» Exercise brief: Sift the material for lines containing "POOL", and return them.

» Dataset:

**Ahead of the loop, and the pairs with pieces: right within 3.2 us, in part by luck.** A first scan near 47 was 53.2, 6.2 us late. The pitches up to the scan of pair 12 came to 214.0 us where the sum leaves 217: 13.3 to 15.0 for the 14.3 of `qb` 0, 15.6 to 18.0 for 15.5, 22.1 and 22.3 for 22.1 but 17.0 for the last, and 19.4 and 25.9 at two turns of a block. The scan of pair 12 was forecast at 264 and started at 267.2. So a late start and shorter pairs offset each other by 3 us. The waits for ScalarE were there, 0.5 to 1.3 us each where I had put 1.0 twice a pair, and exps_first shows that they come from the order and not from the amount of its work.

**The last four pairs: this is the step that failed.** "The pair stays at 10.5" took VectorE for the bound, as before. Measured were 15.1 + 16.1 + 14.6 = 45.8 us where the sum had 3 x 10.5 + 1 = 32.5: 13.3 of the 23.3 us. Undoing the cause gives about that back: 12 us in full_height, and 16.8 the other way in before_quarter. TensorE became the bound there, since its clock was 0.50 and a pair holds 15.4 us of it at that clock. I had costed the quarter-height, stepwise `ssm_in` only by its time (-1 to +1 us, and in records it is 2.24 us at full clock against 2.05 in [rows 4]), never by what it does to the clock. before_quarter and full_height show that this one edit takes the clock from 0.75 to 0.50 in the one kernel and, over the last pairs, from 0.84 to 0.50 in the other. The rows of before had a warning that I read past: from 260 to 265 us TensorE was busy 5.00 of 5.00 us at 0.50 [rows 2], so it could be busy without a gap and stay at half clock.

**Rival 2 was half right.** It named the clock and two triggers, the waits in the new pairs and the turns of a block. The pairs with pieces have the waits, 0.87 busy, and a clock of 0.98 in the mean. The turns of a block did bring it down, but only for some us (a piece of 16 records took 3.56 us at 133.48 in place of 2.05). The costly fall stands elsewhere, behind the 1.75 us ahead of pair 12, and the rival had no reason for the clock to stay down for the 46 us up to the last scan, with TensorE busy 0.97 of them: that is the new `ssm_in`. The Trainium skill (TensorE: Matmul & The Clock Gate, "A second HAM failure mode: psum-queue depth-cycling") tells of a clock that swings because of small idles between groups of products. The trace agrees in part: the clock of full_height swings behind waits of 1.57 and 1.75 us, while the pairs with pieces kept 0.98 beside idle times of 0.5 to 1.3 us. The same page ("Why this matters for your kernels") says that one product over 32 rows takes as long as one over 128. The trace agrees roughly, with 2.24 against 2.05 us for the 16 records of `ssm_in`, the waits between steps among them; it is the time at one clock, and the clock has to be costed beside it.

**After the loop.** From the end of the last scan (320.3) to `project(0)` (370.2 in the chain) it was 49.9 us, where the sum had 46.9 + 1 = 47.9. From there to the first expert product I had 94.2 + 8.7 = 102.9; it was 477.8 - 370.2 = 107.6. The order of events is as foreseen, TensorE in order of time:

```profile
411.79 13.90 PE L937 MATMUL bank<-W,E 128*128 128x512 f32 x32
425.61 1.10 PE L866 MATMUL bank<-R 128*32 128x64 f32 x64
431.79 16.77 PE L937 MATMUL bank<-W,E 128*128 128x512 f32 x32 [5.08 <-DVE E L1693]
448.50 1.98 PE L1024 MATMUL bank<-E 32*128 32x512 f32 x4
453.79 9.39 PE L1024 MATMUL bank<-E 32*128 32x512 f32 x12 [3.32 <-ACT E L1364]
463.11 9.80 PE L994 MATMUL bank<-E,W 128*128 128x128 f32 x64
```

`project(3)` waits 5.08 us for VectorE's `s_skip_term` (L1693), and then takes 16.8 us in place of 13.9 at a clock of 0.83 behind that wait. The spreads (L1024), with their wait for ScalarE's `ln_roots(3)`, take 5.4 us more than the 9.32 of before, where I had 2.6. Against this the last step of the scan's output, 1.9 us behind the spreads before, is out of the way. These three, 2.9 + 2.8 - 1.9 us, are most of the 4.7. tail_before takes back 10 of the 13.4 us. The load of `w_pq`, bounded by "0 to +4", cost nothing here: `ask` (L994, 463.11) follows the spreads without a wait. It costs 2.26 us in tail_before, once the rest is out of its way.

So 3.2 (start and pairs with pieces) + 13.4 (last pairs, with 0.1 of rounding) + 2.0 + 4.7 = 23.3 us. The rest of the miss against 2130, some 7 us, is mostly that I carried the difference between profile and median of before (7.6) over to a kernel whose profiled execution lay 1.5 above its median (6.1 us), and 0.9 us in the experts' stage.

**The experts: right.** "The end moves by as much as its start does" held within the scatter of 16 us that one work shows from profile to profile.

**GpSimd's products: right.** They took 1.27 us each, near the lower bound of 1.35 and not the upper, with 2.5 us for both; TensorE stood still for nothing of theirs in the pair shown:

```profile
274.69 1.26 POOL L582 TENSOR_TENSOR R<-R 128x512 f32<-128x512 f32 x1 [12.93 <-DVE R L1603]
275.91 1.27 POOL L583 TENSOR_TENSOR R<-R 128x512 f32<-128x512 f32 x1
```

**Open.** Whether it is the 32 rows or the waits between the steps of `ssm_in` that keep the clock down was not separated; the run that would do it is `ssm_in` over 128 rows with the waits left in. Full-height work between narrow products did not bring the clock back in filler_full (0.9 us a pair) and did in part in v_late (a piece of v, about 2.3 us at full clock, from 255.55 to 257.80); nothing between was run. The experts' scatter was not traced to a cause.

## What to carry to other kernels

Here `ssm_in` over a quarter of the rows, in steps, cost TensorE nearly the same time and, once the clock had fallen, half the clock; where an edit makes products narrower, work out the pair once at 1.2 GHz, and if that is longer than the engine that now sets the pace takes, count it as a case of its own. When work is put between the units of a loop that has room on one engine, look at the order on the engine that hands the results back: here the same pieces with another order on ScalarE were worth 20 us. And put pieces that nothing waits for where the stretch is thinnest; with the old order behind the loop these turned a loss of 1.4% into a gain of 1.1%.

» Solved problem:
274.69 1.26 POOL L582 TENSOR_TENSOR R<-R 128x512 f32<-128x512 f32 x1 [12.93 <-DVE R L1603]
275.91 1.27 POOL L583 TENSOR_TENSOR R<-R 128x512 f32<-128x512 f32 x1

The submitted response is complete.